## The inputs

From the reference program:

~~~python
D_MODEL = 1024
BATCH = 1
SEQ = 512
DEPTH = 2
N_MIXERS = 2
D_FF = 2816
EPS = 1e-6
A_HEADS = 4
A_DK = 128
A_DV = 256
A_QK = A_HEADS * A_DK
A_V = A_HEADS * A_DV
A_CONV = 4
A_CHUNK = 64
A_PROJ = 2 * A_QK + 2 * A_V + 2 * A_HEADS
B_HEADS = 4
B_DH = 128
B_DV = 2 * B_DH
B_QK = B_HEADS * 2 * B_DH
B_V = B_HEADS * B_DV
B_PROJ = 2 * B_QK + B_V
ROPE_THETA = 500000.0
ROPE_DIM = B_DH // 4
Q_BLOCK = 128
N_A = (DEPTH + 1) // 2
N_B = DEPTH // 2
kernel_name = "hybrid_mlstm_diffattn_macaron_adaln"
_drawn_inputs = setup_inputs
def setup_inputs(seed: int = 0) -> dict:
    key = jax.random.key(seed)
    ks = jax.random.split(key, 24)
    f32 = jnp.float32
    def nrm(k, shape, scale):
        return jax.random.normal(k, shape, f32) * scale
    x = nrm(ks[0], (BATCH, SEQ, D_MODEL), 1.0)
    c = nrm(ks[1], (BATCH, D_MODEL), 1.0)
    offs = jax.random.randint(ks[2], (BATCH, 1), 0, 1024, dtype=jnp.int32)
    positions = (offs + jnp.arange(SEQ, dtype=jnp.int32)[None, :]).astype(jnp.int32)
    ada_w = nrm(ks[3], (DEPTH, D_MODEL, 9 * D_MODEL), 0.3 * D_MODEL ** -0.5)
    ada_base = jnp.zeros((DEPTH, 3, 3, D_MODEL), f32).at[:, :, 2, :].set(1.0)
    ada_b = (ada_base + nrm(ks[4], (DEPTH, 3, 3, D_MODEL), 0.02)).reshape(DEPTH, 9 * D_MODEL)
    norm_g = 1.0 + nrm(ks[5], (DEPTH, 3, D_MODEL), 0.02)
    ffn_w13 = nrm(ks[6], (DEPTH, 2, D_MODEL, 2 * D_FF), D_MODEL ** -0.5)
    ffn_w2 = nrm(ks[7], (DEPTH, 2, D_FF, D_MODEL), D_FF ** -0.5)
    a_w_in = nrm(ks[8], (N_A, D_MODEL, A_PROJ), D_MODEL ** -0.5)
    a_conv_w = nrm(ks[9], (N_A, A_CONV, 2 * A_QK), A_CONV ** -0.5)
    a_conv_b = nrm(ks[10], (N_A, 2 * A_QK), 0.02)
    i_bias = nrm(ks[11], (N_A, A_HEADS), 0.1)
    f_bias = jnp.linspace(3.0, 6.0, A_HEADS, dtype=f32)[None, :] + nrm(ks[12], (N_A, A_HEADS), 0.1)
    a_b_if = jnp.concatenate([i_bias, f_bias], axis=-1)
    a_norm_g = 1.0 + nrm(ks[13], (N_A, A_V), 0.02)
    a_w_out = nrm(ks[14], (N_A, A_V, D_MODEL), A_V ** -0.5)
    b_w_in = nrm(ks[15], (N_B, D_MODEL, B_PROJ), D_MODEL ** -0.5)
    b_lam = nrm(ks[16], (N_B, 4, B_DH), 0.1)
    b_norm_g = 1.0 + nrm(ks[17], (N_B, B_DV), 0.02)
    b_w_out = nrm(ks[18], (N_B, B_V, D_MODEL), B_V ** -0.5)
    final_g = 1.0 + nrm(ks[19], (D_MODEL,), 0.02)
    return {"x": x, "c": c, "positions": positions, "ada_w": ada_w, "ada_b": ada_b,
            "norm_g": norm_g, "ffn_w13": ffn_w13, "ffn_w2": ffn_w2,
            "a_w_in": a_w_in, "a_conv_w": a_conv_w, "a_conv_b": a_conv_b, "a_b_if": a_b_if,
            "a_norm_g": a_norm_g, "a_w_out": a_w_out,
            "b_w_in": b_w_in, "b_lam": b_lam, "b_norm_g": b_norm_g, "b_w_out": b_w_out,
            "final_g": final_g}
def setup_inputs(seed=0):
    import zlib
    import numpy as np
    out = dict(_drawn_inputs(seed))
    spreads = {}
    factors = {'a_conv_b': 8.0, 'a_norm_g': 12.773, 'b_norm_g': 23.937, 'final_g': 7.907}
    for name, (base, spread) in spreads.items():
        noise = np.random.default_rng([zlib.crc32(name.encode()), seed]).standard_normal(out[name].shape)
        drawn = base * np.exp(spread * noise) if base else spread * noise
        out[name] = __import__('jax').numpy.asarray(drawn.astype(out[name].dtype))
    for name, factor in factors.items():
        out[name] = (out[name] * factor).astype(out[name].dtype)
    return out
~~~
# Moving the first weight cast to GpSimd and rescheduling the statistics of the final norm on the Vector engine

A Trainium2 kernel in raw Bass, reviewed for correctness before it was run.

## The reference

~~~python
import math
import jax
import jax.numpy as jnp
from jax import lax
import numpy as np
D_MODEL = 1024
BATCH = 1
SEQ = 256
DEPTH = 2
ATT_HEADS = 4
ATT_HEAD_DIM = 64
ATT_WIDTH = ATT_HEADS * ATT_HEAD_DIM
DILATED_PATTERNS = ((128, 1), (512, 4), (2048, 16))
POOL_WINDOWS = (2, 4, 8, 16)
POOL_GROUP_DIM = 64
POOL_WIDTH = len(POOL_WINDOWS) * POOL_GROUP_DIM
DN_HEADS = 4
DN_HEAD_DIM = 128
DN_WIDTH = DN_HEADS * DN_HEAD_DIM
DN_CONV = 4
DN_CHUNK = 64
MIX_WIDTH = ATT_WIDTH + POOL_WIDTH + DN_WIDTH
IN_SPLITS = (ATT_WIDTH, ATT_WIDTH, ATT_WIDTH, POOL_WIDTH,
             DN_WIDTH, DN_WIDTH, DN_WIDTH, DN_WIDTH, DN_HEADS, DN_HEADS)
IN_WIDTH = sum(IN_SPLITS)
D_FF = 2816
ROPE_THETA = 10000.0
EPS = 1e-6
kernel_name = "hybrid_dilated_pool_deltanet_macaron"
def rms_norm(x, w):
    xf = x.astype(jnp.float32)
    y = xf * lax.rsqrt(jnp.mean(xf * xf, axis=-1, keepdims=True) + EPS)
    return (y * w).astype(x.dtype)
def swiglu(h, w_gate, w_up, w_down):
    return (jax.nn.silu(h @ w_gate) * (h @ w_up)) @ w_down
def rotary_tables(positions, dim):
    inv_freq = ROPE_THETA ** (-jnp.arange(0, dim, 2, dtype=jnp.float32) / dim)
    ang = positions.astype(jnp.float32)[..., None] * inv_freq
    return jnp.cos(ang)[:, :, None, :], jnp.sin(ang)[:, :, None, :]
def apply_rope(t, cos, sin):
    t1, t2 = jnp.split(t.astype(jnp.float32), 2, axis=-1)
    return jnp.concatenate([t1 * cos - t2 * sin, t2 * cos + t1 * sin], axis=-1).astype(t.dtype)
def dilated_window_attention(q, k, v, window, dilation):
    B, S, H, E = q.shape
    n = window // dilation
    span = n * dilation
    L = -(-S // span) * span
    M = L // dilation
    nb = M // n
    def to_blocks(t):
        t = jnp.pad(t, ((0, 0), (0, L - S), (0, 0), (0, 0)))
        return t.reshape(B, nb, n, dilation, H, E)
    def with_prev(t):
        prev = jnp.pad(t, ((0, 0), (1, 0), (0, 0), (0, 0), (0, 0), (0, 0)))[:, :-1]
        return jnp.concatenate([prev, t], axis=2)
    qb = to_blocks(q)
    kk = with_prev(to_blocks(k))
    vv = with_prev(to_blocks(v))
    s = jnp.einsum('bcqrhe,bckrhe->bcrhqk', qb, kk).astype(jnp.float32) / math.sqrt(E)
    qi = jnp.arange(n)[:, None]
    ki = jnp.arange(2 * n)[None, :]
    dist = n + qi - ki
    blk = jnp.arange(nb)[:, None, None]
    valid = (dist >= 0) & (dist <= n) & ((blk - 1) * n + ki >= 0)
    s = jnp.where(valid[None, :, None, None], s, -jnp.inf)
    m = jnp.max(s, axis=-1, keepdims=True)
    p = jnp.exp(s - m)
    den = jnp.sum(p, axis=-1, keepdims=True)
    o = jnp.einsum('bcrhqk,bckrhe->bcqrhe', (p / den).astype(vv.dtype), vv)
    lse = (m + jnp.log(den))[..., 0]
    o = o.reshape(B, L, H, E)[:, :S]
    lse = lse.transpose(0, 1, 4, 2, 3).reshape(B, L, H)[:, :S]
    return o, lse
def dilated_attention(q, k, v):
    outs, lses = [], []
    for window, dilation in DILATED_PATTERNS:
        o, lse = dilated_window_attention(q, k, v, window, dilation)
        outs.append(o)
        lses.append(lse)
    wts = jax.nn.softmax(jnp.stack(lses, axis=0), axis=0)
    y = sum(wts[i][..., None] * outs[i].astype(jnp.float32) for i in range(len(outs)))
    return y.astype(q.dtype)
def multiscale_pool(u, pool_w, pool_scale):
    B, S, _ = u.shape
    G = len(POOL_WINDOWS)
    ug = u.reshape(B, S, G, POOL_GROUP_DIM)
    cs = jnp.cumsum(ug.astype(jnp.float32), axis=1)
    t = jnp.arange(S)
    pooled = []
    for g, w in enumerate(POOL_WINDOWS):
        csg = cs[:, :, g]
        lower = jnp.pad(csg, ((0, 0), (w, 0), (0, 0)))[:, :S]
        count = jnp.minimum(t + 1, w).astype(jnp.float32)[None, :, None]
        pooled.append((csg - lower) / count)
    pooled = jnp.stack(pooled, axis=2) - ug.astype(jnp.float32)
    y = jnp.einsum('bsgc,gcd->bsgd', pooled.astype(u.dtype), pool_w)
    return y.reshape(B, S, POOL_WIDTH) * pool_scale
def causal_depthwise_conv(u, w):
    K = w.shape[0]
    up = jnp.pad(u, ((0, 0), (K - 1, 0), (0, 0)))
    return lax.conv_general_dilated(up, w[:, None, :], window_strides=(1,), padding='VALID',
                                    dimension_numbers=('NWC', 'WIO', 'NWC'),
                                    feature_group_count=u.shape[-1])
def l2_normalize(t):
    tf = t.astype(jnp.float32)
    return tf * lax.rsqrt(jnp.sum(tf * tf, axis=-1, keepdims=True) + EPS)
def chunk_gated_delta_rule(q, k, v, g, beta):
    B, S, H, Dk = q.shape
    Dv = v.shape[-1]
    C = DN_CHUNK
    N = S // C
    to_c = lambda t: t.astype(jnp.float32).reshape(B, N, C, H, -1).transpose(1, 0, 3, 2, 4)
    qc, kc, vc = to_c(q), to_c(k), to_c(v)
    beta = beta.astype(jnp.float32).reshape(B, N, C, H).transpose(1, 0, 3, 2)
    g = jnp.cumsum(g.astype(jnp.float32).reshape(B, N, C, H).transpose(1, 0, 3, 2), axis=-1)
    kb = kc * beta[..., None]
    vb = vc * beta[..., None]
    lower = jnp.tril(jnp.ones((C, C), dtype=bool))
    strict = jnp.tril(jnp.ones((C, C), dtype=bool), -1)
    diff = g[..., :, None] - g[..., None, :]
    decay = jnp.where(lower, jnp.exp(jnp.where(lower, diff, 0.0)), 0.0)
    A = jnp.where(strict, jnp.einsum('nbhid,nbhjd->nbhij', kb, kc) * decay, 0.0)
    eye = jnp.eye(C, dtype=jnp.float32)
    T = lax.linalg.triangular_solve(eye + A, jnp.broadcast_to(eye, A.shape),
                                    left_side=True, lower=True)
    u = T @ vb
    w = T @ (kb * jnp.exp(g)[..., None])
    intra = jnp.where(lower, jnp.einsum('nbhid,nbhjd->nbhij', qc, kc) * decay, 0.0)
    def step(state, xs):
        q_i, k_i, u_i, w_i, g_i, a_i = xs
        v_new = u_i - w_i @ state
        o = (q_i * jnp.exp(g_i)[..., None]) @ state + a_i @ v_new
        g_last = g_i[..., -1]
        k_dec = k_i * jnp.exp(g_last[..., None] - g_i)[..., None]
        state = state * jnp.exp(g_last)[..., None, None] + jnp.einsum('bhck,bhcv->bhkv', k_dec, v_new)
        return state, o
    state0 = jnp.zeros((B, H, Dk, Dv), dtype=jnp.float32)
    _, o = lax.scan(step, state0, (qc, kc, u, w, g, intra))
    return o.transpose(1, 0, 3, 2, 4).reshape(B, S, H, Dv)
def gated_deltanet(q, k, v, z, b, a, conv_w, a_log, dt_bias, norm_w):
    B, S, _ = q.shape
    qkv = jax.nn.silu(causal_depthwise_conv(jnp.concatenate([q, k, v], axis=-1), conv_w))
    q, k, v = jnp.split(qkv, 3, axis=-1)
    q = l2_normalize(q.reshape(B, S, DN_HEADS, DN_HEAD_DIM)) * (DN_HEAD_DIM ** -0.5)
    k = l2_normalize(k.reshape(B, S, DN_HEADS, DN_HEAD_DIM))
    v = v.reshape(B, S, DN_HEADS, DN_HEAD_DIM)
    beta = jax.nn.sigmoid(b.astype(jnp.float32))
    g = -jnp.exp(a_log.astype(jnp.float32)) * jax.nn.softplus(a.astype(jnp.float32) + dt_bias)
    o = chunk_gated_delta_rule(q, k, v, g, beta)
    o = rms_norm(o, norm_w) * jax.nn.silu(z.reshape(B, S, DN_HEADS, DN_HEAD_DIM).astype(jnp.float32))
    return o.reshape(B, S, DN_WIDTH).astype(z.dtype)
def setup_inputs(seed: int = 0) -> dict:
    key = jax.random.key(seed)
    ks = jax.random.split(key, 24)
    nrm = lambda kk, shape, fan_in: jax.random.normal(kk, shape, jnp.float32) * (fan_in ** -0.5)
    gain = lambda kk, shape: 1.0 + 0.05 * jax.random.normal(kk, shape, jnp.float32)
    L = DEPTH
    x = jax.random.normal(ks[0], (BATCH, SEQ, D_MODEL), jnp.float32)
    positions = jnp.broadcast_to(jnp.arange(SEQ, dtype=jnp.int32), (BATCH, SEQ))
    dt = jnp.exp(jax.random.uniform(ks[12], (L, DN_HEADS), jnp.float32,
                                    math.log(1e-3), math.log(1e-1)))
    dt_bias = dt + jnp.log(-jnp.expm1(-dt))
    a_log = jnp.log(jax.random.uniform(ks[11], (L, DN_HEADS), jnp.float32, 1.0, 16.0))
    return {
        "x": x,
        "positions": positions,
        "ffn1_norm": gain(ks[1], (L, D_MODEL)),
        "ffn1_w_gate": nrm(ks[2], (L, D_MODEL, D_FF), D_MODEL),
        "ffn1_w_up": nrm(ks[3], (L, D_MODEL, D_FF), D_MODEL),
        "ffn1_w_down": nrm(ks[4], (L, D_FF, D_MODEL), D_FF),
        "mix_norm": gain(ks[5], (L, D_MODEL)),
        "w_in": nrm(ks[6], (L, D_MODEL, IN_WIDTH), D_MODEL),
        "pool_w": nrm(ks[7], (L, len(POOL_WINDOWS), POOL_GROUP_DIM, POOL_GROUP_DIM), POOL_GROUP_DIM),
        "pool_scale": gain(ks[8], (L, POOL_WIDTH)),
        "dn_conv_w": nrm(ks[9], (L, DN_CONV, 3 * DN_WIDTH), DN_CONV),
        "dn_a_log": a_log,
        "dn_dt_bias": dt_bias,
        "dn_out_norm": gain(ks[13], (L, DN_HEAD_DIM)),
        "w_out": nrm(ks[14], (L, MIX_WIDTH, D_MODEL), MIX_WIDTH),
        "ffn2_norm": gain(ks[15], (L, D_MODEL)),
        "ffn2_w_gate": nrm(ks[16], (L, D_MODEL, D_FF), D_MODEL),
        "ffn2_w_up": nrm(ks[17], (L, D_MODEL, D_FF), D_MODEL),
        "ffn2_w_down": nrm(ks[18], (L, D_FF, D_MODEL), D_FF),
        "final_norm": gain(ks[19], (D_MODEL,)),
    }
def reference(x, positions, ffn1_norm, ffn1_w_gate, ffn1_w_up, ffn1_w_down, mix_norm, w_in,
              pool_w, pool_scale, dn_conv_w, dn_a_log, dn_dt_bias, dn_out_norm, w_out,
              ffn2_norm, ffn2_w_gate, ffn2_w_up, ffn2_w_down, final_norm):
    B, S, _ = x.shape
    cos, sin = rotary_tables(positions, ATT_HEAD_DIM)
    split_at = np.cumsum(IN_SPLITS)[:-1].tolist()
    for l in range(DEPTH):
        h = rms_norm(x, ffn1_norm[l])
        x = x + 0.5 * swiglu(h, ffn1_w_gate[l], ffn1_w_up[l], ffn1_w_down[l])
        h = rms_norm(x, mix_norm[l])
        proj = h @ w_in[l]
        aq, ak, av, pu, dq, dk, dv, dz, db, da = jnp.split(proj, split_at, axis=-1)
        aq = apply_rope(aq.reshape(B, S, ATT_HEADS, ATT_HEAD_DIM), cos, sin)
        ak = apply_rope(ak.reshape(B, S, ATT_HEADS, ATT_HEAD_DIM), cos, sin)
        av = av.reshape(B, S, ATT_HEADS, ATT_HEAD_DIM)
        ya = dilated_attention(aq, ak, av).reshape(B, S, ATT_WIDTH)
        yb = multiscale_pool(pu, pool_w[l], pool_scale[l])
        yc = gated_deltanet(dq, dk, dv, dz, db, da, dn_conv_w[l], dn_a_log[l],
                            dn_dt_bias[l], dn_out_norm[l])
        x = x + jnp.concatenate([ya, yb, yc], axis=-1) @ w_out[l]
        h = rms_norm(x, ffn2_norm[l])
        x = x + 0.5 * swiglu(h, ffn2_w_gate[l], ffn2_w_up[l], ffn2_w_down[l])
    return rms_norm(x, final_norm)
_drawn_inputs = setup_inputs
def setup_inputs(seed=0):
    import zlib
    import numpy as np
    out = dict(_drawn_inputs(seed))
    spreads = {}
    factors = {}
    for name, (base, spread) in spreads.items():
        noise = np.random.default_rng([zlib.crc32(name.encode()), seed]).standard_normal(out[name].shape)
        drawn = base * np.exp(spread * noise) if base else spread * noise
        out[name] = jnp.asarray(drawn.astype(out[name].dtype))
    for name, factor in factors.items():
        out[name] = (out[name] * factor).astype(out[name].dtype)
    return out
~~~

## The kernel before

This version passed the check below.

---

### Work order
Beginning with the line above that contains "(L, DN_CONV, 3", copy each line exactly up to and including the line that contains "h = rms_norm(x, ffn2_norm[l])", and go no further.

### Answer
        "dn_conv_w": nrm(ks[9], (L, DN_CONV, 3 * DN_WIDTH), DN_CONV),
        "dn_a_log": a_log,
        "dn_dt_bias": dt_bias,
        "dn_out_norm": gain(ks[13], (L, DN_HEAD_DIM)),
        "w_out": nrm(ks[14], (L, MIX_WIDTH, D_MODEL), MIX_WIDTH),
        "ffn2_norm": gain(ks[15], (L, D_MODEL)),
        "ffn2_w_gate": nrm(ks[16], (L, D_MODEL, D_FF), D_MODEL),
        "ffn2_w_up": nrm(ks[17], (L, D_MODEL, D_FF), D_MODEL),
        "ffn2_w_down": nrm(ks[18], (L, D_FF, D_MODEL), D_FF),
        "final_norm": gain(ks[19], (D_MODEL,)),
    }
def reference(x, positions, ffn1_norm, ffn1_w_gate, ffn1_w_up, ffn1_w_down, mix_norm, w_in,
              pool_w, pool_scale, dn_conv_w, dn_a_log, dn_dt_bias, dn_out_norm, w_out,
              ffn2_norm, ffn2_w_gate, ffn2_w_up, ffn2_w_down, final_norm):
    B, S, _ = x.shape
    cos, sin = rotary_tables(positions, ATT_HEAD_DIM)
    split_at = np.cumsum(IN_SPLITS)[:-1].tolist()
    for l in range(DEPTH):
        h = rms_norm(x, ffn1_norm[l])
        x = x + 0.5 * swiglu(h, ffn1_w_gate[l], ffn1_w_up[l], ffn1_w_down[l])
        h = rms_norm(x, mix_norm[l])
        proj = h @ w_in[l]
        aq, ak, av, pu, dq, dk, dv, dz, db, da = jnp.split(proj, split_at, axis=-1)
        aq = apply_rope(aq.reshape(B, S, ATT_HEADS, ATT_HEAD_DIM), cos, sin)
        ak = apply_rope(ak.reshape(B, S, ATT_HEADS, ATT_HEAD_DIM), cos, sin)
        av = av.reshape(B, S, ATT_HEADS, ATT_HEAD_DIM)
        ya = dilated_attention(aq, ak, av).reshape(B, S, ATT_WIDTH)
        yb = multiscale_pool(pu, pool_w[l], pool_scale[l])
        yc = gated_deltanet(dq, dk, dv, dz, db, da, dn_conv_w[l], dn_a_log[l],
                            dn_dt_bias[l], dn_out_norm[l])
        x = x + jnp.concatenate([ya, yb, yc], axis=-1) @ w_out[l]
        h = rms_norm(x, ffn2_norm[l])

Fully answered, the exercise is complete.